TASK GOAL
Using the records below, transcribe word for word the stretch from the line that contains "- The block: Last" through the line that contains "- the forecast's", both end lines included, and nothing else.

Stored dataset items
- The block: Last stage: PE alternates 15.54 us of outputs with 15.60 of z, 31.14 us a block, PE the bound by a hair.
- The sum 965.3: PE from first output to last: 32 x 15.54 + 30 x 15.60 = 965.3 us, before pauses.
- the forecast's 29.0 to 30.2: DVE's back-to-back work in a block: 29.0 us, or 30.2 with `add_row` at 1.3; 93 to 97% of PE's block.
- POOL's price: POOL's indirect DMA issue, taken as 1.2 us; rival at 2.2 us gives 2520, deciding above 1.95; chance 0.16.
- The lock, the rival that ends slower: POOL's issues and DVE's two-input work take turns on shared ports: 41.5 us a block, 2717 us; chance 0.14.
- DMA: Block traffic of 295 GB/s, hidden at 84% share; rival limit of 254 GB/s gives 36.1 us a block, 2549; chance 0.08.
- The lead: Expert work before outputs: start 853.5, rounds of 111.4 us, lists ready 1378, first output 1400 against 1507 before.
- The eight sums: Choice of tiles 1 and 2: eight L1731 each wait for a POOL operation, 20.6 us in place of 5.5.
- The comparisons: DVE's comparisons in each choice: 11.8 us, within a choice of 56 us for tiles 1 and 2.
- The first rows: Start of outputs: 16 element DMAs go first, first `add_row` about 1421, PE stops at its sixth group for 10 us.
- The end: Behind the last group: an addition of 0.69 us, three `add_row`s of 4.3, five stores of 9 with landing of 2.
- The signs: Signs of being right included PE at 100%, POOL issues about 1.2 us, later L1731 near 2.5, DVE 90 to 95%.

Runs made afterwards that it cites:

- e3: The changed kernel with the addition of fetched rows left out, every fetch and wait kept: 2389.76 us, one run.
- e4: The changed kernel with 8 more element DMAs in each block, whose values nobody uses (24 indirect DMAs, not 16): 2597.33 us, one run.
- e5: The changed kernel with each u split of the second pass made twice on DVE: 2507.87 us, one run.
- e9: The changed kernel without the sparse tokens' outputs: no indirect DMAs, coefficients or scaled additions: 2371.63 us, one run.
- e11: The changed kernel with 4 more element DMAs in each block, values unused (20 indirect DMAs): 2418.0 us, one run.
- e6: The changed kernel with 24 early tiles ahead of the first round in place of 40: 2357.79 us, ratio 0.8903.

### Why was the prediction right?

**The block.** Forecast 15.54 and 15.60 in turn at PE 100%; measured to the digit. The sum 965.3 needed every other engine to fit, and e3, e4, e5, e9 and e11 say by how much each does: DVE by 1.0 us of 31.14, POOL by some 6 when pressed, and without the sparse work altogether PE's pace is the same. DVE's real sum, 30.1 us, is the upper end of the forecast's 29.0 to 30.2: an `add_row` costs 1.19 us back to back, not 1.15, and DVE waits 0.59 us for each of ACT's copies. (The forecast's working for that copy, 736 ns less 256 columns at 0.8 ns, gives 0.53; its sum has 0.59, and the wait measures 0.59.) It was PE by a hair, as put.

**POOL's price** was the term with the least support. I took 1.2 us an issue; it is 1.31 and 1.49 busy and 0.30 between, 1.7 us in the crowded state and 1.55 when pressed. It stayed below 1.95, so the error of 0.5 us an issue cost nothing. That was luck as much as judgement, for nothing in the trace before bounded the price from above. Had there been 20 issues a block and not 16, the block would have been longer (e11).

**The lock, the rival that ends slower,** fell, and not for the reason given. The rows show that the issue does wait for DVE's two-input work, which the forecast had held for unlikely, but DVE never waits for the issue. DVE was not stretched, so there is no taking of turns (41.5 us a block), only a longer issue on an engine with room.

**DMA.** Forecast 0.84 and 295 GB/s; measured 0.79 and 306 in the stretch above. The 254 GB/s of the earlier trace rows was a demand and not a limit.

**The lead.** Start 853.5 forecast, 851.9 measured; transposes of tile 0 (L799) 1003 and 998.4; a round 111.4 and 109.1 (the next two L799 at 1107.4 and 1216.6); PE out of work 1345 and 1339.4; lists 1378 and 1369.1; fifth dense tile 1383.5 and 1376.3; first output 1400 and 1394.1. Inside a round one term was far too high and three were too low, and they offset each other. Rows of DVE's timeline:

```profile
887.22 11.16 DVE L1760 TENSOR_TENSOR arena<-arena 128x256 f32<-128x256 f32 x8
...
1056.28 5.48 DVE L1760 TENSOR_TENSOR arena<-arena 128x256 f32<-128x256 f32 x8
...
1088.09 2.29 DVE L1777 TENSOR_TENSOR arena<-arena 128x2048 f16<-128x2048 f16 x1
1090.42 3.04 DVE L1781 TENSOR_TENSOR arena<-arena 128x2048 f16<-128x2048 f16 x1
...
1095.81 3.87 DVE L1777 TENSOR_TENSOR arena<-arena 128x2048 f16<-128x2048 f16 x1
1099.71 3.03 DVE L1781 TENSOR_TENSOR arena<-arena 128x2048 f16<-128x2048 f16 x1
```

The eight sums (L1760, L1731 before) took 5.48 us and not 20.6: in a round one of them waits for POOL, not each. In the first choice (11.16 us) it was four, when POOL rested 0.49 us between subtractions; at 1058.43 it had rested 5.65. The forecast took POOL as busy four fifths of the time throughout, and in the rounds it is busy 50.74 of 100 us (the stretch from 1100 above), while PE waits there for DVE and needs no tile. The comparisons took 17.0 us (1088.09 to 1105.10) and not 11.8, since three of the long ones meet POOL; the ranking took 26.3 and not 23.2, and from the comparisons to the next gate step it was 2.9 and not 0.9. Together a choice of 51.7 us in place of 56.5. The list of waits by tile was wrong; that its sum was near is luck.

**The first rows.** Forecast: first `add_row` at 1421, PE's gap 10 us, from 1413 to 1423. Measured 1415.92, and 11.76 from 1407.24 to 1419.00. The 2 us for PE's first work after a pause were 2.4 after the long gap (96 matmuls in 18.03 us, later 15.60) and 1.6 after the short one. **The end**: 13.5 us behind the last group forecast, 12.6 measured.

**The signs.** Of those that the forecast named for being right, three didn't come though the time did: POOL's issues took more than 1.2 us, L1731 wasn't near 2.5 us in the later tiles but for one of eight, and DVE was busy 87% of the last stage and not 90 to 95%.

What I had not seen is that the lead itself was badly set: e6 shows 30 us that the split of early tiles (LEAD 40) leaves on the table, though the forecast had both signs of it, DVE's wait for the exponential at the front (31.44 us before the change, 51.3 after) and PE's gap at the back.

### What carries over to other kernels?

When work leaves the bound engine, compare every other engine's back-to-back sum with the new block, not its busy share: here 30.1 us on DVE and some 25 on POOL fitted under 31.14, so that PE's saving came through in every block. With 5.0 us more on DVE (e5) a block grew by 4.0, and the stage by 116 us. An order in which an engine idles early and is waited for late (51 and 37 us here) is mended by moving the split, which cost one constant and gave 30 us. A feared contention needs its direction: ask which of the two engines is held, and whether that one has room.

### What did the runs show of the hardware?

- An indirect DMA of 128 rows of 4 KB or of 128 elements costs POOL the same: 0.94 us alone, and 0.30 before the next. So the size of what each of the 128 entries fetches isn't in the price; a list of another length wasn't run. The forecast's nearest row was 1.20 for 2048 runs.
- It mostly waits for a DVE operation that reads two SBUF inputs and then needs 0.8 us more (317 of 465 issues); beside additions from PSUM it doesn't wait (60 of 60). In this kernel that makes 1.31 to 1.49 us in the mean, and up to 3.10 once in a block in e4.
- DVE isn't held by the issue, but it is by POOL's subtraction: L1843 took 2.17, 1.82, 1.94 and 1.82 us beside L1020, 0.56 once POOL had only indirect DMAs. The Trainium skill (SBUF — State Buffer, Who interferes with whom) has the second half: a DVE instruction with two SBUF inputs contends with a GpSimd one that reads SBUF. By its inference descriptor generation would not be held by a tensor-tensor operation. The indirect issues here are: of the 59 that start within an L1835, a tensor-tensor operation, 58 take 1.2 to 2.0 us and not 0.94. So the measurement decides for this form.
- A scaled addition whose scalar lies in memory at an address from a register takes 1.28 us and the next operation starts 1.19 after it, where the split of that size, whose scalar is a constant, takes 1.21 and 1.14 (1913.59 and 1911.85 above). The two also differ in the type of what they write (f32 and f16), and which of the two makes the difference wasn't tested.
* * *
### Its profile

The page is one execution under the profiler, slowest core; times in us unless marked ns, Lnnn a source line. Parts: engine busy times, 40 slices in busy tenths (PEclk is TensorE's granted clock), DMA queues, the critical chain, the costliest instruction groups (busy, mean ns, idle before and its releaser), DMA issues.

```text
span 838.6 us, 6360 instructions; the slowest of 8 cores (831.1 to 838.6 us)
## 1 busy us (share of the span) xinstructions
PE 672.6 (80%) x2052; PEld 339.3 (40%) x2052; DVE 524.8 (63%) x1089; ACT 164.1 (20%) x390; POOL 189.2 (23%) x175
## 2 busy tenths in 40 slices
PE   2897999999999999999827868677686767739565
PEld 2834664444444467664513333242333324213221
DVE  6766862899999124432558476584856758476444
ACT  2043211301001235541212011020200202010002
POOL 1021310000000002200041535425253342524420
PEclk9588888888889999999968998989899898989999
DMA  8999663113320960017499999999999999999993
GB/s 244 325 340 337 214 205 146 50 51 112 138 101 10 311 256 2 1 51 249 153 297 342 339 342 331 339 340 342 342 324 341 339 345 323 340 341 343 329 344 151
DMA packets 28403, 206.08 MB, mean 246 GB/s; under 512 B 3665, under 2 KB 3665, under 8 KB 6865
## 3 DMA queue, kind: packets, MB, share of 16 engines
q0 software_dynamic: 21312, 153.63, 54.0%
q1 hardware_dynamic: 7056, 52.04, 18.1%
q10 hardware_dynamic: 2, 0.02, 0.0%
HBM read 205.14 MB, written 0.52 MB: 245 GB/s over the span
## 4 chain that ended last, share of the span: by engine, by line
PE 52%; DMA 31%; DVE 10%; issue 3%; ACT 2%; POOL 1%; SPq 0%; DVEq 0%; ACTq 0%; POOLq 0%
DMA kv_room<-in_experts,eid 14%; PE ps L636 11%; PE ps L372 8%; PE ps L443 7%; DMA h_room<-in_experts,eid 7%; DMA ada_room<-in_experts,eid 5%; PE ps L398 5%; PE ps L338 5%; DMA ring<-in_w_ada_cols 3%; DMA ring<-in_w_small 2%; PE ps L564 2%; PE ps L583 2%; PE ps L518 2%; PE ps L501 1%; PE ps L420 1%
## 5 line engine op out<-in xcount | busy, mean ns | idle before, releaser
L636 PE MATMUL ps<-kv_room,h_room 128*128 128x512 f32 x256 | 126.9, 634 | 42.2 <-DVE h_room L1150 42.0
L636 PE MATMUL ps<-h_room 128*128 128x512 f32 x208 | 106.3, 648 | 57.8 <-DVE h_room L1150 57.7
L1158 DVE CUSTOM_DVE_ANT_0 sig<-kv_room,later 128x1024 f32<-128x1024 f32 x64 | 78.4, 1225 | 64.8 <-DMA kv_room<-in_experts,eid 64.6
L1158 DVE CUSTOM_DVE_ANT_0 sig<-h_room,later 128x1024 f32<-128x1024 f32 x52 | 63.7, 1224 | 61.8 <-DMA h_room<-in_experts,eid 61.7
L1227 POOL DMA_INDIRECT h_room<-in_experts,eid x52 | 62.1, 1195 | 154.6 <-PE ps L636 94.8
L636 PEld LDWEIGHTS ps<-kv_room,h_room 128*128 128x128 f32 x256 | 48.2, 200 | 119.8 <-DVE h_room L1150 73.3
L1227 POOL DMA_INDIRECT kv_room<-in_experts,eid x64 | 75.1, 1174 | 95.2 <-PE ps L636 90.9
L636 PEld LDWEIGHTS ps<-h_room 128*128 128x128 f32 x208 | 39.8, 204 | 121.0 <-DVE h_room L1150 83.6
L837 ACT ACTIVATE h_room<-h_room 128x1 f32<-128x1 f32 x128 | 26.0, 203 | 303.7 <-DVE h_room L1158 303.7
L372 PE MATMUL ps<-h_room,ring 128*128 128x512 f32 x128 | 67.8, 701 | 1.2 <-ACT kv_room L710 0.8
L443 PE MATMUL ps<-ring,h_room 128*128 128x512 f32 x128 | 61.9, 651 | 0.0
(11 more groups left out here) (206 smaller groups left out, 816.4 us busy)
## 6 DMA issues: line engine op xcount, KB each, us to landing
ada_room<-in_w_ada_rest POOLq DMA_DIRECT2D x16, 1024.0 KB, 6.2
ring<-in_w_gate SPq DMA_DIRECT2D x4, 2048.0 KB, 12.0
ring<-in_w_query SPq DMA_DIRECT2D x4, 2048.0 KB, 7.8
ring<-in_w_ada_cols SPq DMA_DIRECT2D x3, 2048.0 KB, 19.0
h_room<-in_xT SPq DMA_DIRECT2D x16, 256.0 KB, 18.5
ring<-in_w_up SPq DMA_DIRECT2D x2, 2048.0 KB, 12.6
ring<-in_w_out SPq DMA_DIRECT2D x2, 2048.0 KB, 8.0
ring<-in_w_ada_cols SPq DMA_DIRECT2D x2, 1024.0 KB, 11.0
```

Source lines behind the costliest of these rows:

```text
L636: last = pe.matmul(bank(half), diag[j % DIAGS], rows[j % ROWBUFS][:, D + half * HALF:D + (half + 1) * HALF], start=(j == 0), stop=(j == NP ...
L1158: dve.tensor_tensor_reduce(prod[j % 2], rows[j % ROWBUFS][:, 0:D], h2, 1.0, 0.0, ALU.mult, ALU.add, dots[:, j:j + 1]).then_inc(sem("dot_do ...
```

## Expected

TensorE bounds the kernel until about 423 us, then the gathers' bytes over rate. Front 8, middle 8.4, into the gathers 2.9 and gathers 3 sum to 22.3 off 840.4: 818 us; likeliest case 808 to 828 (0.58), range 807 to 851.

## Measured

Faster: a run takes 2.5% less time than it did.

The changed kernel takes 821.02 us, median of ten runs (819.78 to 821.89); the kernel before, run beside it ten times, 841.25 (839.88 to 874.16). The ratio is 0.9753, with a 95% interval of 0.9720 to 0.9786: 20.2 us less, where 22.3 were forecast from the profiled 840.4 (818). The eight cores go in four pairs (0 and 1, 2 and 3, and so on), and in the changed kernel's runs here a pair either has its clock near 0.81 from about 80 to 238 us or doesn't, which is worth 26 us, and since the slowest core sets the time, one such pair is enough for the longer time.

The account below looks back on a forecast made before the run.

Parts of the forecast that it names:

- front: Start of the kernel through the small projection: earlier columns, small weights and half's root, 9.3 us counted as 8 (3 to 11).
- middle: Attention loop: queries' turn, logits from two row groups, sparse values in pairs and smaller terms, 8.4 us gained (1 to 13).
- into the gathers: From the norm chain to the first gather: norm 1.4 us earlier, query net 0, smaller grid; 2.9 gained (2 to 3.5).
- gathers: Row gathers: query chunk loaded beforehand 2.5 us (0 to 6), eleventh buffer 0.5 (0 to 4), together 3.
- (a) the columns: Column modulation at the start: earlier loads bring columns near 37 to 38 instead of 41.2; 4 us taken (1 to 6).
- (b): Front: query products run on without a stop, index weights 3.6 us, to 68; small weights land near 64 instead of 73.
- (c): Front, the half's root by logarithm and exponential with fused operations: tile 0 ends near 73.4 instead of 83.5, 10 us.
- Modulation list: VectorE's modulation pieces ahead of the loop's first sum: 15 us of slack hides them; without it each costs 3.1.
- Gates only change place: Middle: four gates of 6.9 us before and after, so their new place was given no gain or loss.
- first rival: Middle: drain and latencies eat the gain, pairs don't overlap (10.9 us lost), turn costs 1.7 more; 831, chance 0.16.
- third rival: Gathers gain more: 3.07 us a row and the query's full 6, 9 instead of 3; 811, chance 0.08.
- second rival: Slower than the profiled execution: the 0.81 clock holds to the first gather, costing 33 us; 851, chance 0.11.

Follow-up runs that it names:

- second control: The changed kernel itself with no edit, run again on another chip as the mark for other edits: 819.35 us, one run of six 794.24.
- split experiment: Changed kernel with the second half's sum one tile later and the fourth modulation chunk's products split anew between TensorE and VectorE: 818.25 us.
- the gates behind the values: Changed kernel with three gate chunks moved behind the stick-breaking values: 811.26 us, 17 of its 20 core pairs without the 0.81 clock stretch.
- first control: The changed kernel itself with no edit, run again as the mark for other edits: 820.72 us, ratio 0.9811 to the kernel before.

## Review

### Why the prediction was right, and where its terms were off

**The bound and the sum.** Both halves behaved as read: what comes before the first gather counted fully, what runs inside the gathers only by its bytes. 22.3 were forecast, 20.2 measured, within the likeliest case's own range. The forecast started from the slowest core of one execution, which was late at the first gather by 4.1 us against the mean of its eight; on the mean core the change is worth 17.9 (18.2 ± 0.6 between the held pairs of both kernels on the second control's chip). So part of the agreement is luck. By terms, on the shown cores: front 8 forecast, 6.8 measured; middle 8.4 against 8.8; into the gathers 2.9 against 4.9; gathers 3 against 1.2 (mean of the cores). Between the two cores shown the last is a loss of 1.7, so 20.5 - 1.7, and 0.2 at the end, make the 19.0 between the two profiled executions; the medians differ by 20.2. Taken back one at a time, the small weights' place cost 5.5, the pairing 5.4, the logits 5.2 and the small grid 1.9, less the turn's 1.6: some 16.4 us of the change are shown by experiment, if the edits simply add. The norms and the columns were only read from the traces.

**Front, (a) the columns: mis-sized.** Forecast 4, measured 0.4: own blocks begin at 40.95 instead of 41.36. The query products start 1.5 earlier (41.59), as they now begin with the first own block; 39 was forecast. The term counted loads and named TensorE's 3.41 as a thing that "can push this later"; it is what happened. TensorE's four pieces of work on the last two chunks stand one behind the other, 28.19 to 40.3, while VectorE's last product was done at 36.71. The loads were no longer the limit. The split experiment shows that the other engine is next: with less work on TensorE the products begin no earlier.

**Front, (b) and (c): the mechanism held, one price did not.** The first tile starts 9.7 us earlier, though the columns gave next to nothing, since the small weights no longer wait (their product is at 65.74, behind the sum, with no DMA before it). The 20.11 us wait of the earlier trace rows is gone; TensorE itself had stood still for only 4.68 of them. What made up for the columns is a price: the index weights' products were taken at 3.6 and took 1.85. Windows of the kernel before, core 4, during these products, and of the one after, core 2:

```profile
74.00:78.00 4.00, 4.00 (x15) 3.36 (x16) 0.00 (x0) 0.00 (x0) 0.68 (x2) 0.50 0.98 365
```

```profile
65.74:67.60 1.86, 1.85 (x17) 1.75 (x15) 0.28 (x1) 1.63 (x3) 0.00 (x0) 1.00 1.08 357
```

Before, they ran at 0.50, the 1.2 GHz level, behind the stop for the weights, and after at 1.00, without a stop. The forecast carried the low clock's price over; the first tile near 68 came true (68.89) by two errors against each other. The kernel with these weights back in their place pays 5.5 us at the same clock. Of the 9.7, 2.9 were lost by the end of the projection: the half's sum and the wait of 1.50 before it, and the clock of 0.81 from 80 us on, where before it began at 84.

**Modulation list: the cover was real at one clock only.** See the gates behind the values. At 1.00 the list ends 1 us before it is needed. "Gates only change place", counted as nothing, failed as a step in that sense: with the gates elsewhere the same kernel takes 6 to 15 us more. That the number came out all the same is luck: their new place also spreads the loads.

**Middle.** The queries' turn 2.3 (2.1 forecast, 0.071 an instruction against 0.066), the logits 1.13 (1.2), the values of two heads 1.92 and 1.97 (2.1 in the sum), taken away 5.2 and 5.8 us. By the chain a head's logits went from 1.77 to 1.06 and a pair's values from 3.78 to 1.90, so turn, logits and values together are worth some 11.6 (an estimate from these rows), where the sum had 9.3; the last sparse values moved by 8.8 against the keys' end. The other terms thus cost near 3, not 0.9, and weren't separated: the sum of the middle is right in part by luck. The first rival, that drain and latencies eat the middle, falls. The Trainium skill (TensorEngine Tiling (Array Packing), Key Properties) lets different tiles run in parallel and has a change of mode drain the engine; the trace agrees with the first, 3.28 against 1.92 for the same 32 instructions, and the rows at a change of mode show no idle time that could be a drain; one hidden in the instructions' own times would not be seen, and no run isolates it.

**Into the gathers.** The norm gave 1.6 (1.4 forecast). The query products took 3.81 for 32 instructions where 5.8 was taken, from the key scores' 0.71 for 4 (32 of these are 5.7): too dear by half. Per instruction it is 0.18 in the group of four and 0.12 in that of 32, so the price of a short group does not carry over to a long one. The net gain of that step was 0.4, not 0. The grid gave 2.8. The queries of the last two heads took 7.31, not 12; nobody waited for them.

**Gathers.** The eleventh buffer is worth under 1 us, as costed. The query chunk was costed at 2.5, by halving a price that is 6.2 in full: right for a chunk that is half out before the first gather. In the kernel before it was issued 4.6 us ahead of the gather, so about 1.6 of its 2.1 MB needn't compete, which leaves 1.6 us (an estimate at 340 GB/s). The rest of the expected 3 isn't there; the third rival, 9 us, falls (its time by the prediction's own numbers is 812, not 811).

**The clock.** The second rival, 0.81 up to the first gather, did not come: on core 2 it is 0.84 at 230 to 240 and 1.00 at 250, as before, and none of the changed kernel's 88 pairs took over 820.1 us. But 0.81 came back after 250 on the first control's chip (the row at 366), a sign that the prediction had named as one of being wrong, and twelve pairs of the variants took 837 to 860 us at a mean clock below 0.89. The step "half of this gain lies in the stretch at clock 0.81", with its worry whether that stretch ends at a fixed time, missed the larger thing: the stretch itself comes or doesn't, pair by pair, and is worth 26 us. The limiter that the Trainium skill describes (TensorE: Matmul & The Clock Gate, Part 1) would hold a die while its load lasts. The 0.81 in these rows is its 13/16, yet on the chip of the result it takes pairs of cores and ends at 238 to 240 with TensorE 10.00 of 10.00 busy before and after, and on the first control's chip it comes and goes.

RESULT OF THE TASK
- The block: Last stage: PE alternates 15.54 us of outputs with 15.60 of z, 31.14 us a block, PE the bound by a hair.
- The sum 965.3: PE from first output to last: 32 x 15.54 + 30 x 15.60 = 965.3 us, before pauses.
- the forecast's 29.0 to 30.2: DVE's back-to-back work in a block: 29.0 us, or 30.2 with `add_row` at 1.3; 93 to 97% of PE's block.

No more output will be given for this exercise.